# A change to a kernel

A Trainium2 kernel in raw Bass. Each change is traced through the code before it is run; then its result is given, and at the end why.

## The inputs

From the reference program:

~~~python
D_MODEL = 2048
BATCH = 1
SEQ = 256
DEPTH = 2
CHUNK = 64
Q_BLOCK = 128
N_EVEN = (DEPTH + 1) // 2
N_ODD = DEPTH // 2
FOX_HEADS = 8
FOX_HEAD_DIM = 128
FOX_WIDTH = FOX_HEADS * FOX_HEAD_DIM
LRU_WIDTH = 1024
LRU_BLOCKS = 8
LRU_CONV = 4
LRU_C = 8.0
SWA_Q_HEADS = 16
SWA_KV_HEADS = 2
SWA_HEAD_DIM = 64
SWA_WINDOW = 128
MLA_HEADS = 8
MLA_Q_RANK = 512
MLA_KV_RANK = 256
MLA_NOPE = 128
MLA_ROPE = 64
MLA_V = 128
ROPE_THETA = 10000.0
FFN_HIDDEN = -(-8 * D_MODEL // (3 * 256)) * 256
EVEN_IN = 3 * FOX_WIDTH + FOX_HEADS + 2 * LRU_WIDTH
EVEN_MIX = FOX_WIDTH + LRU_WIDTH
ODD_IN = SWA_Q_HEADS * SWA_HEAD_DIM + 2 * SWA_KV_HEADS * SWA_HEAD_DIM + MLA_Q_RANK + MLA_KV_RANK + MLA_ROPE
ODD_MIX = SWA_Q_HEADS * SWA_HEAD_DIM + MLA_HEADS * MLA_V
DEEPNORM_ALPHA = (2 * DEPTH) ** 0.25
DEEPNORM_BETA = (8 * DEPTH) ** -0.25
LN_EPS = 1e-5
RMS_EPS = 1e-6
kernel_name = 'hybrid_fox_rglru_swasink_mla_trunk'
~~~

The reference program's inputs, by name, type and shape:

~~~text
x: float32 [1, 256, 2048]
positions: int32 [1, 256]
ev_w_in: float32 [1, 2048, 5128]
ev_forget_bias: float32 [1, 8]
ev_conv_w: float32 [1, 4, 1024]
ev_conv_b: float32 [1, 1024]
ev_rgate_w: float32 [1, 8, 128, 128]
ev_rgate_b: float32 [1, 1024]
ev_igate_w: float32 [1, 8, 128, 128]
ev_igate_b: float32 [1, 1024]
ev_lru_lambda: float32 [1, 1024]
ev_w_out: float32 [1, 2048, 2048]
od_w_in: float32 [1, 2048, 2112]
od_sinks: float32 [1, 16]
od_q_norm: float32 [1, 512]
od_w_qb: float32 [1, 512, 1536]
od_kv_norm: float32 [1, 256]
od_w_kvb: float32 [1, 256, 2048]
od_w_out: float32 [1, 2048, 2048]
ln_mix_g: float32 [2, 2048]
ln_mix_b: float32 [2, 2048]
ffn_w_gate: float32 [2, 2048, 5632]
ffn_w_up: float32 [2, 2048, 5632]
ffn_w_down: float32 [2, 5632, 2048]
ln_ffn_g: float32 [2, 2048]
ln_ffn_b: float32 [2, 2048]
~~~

.....

### REQUIRED ACTION
Copy verbatim, from the listing above, each line from the one containing "LRU_C = 8.0" down to the one containing "EVEN_MIX = FOX_WIDTH + LRU_WIDTH", inclusive.

### SOLUTION FOR THIS EXERCISE
LRU_C = 8.0
SWA_Q_HEADS = 16
SWA_KV_HEADS = 2
SWA_HEAD_DIM = 64
SWA_WINDOW = 128
MLA_HEADS = 8
MLA_Q_RANK = 512
MLA_KV_RANK = 256
MLA_NOPE = 128
MLA_ROPE = 64
MLA_V = 128
ROPE_THETA = 10000.0
FFN_HIDDEN = -(-8 * D_MODEL // (3 * 256)) * 256
EVEN_IN = 3 * FOX_WIDTH + FOX_HEADS + 2 * LRU_WIDTH
EVEN_MIX = FOX_WIDTH + LRU_WIDTH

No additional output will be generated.